■ **Extracted entries**:
-- -- --

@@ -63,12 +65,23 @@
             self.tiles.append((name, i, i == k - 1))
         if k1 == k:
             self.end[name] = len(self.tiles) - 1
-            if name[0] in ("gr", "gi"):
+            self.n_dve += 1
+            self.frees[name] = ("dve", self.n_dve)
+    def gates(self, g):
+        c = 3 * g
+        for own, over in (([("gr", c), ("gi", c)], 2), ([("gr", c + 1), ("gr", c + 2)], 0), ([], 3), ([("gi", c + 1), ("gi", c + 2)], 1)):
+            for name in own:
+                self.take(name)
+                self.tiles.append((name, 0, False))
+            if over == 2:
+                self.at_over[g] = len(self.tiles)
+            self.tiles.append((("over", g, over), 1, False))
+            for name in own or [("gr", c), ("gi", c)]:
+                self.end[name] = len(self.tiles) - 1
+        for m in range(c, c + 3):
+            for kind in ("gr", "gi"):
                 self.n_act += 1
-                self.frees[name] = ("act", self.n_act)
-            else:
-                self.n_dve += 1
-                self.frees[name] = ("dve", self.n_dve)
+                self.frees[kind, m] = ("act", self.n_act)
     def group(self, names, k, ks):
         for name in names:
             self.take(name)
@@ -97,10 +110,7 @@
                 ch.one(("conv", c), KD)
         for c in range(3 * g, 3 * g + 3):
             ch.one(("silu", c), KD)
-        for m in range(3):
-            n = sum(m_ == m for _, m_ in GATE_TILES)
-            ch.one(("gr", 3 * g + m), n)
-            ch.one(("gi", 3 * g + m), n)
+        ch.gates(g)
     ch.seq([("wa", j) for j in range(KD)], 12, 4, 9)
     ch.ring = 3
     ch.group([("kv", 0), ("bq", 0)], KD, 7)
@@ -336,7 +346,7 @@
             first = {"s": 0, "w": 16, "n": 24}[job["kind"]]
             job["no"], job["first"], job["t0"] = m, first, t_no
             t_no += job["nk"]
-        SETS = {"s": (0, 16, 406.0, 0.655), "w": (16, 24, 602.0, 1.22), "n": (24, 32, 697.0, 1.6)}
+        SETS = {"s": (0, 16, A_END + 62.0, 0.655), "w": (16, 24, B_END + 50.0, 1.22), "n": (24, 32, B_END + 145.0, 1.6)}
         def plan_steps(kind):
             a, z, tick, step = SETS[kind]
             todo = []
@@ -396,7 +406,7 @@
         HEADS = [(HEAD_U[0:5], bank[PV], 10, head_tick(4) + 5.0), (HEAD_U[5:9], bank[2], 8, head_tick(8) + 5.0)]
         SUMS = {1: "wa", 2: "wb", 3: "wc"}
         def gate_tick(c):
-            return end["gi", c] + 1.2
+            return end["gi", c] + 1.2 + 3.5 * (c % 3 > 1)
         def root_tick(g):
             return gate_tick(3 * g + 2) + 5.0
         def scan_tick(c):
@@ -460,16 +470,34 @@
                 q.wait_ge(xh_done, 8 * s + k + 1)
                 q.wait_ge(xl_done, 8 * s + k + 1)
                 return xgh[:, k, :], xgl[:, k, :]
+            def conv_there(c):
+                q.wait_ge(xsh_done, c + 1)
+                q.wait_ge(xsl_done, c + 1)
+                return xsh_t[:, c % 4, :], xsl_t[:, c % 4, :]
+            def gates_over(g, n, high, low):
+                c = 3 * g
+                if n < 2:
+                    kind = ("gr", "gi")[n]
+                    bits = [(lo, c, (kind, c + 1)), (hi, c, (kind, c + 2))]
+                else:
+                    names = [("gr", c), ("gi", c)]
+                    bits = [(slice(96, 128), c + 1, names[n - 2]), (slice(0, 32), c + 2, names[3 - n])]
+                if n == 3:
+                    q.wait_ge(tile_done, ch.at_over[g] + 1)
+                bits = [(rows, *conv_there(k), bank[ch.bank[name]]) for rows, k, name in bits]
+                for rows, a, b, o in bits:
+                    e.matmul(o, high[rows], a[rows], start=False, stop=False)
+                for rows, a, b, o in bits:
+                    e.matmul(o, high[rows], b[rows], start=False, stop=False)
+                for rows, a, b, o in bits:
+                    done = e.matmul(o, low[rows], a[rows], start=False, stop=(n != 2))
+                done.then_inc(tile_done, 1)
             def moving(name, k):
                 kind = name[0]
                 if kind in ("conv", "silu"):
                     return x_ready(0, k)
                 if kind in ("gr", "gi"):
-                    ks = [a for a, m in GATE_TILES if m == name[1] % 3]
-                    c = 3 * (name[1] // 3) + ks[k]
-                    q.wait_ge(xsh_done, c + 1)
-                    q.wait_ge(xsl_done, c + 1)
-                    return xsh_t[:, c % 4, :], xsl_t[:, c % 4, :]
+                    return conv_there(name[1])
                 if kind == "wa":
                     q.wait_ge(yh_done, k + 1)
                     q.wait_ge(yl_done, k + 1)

-- -- --

■ **What you should do**:
Your task is to restate all of the records above word for word.

■ **Exercise solution**:
@@ -63,12 +65,23 @@
             self.tiles.append((name, i, i == k - 1))
         if k1 == k:
             self.end[name] = len(self.tiles) - 1
-            if name[0] in ("gr", "gi"):
+            self.n_dve += 1
+            self.frees[name] = ("dve", self.n_dve)
+    def gates(self, g):
+        c = 3 * g
+        for own, over in (([("gr", c), ("gi", c)], 2), ([("gr", c + 1), ("gr", c + 2)], 0), ([], 3), ([("gi", c + 1), ("gi", c + 2)], 1)):
+            for name in own:
+                self.take(name)
+                self.tiles.append((name, 0, False))
+            if over == 2:
+                self.at_over[g] = len(self.tiles)
+            self.tiles.append((("over", g, over), 1, False))
+            for name in own or [("gr", c), ("gi", c)]:
+                self.end[name] = len(self.tiles) - 1
+        for m in range(c, c + 3):
+            for kind in ("gr", "gi"):
                 self.n_act += 1
-                self.frees[name] = ("act", self.n_act)
-            else:
-                self.n_dve += 1
-                self.frees[name] = ("dve", self.n_dve)
+                self.frees[kind, m] = ("act", self.n_act)
     def group(self, names, k, ks):
         for name in names:
             self.take(name)
@@ -97,10 +110,7 @@
                 ch.one(("conv", c), KD)
         for c in range(3 * g, 3 * g + 3):
             ch.one(("silu", c), KD)
-        for m in range(3):
-            n = sum(m_ == m for _, m_ in GATE_TILES)
-            ch.one(("gr", 3 * g + m), n)
-            ch.one(("gi", 3 * g + m), n)
+        ch.gates(g)
     ch.seq([("wa", j) for j in range(KD)], 12, 4, 9)
     ch.ring = 3
     ch.group([("kv", 0), ("bq", 0)], KD, 7)
@@ -336,7 +346,7 @@
             first = {"s": 0, "w": 16, "n": 24}[job["kind"]]
             job["no"], job["first"], job["t0"] = m, first, t_no
             t_no += job["nk"]
-        SETS = {"s": (0, 16, 406.0, 0.655), "w": (16, 24, 602.0, 1.22), "n": (24, 32, 697.0, 1.6)}
+        SETS = {"s": (0, 16, A_END + 62.0, 0.655), "w": (16, 24, B_END + 50.0, 1.22), "n": (24, 32, B_END + 145.0, 1.6)}
         def plan_steps(kind):
             a, z, tick, step = SETS[kind]
             todo = []
@@ -396,7 +406,7 @@
         HEADS = [(HEAD_U[0:5], bank[PV], 10, head_tick(4) + 5.0), (HEAD_U[5:9], bank[2], 8, head_tick(8) + 5.0)]
         SUMS = {1: "wa", 2: "wb", 3: "wc"}
         def gate_tick(c):
-            return end["gi", c] + 1.2
+            return end["gi", c] + 1.2 + 3.5 * (c % 3 > 1)
         def root_tick(g):
             return gate_tick(3 * g + 2) + 5.0
         def scan_tick(c):
@@ -460,16 +470,34 @@
                 q.wait_ge(xh_done, 8 * s + k + 1)
                 q.wait_ge(xl_done, 8 * s + k + 1)
                 return xgh[:, k, :], xgl[:, k, :]
+            def conv_there(c):
+                q.wait_ge(xsh_done, c + 1)
+                q.wait_ge(xsl_done, c + 1)
+                return xsh_t[:, c % 4, :], xsl_t[:, c % 4, :]
+            def gates_over(g, n, high, low):
+                c = 3 * g
+                if n < 2:
+                    kind = ("gr", "gi")[n]
+                    bits = [(lo, c, (kind, c + 1)), (hi, c, (kind, c + 2))]
+                else:
+                    names = [("gr", c), ("gi", c)]
+                    bits = [(slice(96, 128), c + 1, names[n - 2]), (slice(0, 32), c + 2, names[3 - n])]
+                if n == 3:
+                    q.wait_ge(tile_done, ch.at_over[g] + 1)
+                bits = [(rows, *conv_there(k), bank[ch.bank[name]]) for rows, k, name in bits]
+                for rows, a, b, o in bits:
+                    e.matmul(o, high[rows], a[rows], start=False, stop=False)
+                for rows, a, b, o in bits:
+                    e.matmul(o, high[rows], b[rows], start=False, stop=False)
+                for rows, a, b, o in bits:
+                    done = e.matmul(o, low[rows], a[rows], start=False, stop=(n != 2))
+                done.then_inc(tile_done, 1)
             def moving(name, k):
                 kind = name[0]
                 if kind in ("conv", "silu"):
                     return x_ready(0, k)
                 if kind in ("gr", "gi"):
-                    ks = [a for a, m in GATE_TILES if m == name[1] % 3]
-                    c = 3 * (name[1] // 3) + ks[k]
-                    q.wait_ge(xsh_done, c + 1)
-                    q.wait_ge(xsl_done, c + 1)
-                    return xsh_t[:, c % 4, :], xsl_t[:, c % 4, :]
+                    return conv_there(name[1])
                 if kind == "wa":
                     q.wait_ge(yh_done, k + 1)
                     q.wait_ge(yl_done, k + 1)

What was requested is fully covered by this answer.